DATA SUPPLIED below:
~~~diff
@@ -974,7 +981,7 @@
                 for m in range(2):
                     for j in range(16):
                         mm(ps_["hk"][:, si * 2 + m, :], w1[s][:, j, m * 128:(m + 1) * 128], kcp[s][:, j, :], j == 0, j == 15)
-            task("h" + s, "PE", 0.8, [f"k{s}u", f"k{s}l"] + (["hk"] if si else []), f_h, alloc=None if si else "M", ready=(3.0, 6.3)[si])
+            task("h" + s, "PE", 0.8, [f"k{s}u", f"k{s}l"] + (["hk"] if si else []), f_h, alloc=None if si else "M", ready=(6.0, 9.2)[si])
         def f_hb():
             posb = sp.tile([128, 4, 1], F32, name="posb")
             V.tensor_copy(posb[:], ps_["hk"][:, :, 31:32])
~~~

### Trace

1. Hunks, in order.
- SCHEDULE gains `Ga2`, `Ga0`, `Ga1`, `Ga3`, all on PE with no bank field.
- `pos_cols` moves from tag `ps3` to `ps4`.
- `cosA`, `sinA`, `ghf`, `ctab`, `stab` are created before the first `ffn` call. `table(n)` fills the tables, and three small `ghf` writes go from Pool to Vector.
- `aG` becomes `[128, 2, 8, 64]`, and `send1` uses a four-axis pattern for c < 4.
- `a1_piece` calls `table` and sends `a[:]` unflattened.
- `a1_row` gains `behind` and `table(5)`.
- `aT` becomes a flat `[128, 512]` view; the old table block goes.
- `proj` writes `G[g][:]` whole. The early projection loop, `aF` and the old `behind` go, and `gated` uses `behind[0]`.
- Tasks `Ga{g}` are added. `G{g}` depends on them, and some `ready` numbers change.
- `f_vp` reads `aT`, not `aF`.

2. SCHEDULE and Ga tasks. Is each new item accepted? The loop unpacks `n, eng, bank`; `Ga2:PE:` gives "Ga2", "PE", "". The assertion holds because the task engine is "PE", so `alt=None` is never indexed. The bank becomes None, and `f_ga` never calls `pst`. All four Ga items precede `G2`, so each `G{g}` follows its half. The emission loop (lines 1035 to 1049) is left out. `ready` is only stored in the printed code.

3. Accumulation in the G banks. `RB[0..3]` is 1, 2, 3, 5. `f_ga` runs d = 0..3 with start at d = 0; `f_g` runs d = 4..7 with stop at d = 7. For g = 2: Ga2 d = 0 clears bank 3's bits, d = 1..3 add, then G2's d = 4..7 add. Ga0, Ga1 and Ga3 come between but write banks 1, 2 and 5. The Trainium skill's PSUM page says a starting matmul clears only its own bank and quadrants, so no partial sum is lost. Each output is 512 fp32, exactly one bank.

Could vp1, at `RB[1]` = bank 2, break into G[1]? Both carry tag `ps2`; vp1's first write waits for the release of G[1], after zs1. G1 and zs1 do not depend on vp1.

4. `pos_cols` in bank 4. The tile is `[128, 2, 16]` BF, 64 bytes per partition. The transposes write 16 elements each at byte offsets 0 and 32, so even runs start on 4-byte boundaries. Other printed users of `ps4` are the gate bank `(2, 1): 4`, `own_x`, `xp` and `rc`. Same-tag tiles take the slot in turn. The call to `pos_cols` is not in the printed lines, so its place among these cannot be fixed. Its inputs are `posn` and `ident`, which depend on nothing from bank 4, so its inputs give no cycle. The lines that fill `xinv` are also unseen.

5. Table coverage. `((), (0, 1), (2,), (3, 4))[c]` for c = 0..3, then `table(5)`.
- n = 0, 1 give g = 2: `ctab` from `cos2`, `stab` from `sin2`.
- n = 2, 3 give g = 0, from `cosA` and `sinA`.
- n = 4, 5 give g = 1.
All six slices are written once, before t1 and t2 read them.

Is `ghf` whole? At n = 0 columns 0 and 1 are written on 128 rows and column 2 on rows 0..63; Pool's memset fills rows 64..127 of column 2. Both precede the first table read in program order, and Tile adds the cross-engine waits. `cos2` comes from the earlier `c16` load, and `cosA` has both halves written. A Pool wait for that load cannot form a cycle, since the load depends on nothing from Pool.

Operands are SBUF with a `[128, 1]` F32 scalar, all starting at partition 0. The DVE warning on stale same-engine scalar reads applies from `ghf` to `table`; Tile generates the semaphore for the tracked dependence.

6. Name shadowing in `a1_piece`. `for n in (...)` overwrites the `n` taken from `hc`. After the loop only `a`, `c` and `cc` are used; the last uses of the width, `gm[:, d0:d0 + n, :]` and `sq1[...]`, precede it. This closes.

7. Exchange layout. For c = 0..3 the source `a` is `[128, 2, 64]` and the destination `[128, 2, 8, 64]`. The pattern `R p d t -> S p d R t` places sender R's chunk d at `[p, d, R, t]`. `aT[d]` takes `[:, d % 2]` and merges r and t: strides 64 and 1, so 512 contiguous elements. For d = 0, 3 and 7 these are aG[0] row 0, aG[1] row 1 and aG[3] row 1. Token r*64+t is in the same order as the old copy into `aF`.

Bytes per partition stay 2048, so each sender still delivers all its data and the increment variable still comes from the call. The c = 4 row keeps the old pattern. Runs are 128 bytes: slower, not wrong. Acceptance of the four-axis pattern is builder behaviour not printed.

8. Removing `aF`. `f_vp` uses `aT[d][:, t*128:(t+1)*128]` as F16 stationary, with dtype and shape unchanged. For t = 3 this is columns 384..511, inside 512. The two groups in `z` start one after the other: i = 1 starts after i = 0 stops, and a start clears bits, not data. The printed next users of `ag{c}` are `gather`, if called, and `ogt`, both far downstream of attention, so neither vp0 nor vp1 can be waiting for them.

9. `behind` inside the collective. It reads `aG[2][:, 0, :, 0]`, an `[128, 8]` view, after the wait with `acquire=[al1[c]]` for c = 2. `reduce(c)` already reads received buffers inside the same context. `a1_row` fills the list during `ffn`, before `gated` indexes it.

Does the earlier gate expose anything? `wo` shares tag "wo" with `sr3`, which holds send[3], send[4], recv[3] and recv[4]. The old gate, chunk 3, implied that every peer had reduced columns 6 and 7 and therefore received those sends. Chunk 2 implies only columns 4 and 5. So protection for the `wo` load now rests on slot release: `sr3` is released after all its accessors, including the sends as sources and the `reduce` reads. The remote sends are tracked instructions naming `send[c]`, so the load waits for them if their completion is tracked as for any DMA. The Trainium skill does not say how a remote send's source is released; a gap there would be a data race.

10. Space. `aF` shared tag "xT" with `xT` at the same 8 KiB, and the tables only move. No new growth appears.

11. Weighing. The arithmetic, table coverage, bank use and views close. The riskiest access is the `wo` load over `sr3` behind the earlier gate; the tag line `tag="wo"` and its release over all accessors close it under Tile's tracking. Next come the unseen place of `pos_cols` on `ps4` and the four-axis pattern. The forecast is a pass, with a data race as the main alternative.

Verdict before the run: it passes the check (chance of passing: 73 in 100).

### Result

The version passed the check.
End of DATA SUPPLIED.
This task asks for the number of lines above that include the string "Pool". Respond with that number only.

WRITTEN ANSWER - 2